**Problem statement**
Filter this material down to the lines that hold "memset", copying each one.

**Task data**
——————

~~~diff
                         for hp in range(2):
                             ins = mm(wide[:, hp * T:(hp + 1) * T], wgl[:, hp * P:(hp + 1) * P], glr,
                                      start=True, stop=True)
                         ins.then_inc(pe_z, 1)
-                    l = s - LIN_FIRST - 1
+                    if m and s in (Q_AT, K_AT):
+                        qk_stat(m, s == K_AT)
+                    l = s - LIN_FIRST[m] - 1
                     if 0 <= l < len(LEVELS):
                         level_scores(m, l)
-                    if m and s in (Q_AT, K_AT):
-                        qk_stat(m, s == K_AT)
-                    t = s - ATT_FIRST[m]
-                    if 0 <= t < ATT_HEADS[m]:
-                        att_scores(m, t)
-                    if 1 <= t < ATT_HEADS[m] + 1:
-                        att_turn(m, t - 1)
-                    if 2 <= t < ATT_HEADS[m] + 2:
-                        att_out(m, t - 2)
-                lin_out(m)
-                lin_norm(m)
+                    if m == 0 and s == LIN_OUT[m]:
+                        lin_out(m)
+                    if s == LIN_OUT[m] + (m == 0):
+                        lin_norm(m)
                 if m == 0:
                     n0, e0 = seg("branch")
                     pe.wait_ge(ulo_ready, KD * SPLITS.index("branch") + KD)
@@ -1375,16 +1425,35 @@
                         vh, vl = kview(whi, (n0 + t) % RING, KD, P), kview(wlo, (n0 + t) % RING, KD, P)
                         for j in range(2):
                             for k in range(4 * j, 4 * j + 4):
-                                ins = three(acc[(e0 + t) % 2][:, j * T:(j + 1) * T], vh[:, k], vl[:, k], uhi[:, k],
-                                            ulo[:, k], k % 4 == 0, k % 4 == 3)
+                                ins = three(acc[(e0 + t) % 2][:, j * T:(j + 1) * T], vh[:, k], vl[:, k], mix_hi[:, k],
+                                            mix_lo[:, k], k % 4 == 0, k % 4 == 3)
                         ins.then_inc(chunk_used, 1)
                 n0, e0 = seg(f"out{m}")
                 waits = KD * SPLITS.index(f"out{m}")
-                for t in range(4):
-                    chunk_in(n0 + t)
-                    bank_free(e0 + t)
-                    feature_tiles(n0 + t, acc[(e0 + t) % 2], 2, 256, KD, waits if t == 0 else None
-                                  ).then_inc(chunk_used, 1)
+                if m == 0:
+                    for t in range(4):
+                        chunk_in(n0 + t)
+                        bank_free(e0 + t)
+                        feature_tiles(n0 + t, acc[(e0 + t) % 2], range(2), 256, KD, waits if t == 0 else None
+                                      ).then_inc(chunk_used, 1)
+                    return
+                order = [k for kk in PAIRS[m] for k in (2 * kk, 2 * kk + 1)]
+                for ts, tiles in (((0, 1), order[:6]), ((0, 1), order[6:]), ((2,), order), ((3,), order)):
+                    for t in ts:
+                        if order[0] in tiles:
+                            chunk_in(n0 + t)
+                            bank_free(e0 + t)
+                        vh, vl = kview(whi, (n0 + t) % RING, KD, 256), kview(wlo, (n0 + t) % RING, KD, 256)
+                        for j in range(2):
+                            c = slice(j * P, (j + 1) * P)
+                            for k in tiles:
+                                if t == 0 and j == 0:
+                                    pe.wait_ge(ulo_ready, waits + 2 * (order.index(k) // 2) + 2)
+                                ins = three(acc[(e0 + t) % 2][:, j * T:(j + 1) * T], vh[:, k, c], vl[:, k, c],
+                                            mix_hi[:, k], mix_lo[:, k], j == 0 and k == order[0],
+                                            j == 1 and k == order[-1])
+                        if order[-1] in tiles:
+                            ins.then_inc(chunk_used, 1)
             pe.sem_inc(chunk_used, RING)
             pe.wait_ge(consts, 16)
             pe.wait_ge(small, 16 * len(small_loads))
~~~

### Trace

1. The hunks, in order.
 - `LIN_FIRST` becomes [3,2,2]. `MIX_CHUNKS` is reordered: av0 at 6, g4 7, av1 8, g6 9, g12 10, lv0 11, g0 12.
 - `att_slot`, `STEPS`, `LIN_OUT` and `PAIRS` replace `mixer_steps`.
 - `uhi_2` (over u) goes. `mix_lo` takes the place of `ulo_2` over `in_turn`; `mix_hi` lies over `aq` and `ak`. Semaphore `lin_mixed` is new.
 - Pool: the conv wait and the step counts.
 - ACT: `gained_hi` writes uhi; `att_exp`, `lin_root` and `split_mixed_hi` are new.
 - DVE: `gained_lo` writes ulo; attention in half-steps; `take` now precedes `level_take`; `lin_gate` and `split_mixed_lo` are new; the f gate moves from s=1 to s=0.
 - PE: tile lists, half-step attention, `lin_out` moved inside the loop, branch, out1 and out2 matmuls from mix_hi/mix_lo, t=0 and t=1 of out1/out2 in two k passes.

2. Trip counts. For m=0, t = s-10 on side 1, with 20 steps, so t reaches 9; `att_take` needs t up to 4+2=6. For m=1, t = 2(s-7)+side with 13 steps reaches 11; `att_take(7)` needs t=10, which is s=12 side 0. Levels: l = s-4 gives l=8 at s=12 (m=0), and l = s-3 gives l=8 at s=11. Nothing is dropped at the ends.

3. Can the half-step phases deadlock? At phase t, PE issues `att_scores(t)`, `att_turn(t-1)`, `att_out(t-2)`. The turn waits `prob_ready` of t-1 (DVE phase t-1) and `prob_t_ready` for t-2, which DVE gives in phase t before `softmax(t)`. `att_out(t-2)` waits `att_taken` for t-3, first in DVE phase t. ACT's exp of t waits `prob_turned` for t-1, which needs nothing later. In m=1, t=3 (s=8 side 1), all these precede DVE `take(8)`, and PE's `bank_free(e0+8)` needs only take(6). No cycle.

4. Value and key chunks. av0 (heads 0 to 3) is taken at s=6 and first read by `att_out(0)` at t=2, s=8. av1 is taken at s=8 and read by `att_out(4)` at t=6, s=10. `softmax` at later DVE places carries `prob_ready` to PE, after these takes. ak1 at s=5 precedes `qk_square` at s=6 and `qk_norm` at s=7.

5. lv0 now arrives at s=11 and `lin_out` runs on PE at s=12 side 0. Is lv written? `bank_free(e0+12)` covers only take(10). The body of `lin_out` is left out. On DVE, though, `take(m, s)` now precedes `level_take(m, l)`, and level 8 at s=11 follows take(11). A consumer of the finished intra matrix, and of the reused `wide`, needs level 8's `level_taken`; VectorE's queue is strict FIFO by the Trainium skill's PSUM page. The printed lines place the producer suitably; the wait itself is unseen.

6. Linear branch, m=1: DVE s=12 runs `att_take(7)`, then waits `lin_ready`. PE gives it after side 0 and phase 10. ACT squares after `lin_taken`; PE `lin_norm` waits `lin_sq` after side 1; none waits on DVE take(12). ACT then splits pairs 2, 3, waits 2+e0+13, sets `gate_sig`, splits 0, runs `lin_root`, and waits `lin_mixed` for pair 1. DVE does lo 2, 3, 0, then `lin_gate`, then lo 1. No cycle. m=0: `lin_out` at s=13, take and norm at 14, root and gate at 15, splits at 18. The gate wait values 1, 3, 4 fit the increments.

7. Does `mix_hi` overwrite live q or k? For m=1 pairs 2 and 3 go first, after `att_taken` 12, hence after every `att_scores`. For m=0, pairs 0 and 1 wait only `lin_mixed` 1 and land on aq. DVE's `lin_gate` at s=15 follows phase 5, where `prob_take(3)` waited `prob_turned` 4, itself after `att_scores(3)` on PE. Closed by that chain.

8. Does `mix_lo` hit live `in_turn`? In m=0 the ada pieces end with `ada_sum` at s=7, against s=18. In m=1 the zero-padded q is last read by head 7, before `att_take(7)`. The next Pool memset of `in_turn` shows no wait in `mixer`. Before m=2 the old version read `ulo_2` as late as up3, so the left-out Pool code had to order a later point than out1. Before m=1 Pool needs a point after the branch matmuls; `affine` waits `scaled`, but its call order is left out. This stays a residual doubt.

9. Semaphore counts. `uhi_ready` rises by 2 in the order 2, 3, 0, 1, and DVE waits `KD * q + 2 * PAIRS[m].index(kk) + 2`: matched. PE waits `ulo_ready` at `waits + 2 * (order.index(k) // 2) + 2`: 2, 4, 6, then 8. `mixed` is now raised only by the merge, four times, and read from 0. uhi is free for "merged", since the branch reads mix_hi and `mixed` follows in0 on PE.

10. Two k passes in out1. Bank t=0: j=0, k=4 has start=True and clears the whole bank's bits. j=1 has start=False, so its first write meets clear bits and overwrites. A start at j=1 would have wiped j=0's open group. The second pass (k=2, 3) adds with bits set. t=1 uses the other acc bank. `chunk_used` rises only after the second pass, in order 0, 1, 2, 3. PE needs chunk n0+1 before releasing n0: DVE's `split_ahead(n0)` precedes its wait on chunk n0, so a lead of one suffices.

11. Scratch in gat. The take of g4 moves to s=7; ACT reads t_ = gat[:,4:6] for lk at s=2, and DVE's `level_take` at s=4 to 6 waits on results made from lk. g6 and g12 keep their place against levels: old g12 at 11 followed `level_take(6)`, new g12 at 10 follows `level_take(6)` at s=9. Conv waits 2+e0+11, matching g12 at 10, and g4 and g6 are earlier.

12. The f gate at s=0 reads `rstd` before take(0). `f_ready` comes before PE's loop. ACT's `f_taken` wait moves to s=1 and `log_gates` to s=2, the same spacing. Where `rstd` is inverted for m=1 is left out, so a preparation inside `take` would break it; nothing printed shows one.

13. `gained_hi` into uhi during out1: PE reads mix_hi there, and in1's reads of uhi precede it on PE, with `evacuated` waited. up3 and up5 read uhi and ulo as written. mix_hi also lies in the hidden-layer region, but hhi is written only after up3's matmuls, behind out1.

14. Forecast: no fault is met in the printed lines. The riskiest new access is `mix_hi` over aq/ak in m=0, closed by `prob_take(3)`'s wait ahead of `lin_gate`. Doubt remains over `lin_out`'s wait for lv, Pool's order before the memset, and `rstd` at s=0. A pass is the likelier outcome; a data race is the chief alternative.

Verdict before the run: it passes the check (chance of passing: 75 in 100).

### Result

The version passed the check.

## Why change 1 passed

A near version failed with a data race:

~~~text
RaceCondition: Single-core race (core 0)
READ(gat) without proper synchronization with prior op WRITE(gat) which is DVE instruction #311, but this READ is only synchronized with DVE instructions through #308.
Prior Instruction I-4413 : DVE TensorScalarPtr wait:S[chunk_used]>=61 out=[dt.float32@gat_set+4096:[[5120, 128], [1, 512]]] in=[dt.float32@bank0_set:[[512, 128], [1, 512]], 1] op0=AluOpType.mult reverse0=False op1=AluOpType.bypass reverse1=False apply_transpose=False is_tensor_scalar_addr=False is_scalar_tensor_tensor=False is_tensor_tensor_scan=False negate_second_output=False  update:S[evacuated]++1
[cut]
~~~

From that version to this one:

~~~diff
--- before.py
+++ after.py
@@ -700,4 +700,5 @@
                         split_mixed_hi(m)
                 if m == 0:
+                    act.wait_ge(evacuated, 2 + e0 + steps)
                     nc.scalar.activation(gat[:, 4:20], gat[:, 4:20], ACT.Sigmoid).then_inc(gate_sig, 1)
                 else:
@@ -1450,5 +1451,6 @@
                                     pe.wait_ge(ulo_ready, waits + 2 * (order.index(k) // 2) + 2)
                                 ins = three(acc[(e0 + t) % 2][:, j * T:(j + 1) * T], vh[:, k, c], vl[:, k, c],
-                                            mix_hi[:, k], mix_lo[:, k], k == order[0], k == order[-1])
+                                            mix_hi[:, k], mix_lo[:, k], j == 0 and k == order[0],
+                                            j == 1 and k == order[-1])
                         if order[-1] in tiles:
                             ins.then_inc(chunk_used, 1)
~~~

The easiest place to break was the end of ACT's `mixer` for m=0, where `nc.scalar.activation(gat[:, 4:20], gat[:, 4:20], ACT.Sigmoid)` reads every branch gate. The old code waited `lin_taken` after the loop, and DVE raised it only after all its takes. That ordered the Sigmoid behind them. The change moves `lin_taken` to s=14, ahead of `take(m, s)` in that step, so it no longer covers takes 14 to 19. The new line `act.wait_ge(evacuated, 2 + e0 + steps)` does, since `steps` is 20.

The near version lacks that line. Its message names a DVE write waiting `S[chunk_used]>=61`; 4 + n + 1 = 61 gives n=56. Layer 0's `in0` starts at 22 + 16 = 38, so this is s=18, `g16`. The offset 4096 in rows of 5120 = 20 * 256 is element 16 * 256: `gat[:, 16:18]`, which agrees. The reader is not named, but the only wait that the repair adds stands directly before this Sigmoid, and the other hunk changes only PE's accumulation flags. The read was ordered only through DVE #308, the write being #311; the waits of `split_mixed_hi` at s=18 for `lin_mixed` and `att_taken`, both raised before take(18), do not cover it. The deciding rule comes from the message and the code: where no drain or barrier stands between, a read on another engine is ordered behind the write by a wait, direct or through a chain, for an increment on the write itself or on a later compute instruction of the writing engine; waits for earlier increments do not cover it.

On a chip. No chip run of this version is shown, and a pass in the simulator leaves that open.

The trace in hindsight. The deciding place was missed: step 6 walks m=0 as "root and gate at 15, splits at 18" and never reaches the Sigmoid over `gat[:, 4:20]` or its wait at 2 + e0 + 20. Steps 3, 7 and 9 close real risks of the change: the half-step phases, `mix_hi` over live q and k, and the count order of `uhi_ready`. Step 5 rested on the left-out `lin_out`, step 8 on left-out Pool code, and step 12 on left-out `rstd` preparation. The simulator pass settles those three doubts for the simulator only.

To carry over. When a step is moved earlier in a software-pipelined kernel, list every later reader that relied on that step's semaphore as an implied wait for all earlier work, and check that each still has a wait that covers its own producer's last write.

——————

**Exercise answer**
8. Does `mix_lo` hit live `in_turn`? In m=0 the ada pieces end with `ada_sum` at s=7, against s=18. In m=1 the zero-padded q is last read by head 7, before `att_take(7)`. The next Pool memset of `in_turn` shows no wait in `mixer`. Before m=2 the old version read `ulo_2` as late as up3, so the left-out Pool code had to order a later point than out1. Before m=1 Pool needs a point after the branch matmuls; `affine` waits `scaled`, but its call order is left out. This stays a residual doubt.
14. Forecast: no fault is met in the printed lines. The riskiest new access is `mix_hi` over aq/ak in m=0, closed by `prob_take(3)`'s wait ahead of `lin_gate`. Doubt remains over `lin_out`'s wait for lv, Pool's order before the memset, and `rstd` at s=0. A pass is the likelier outcome; a data race is the chief alternative.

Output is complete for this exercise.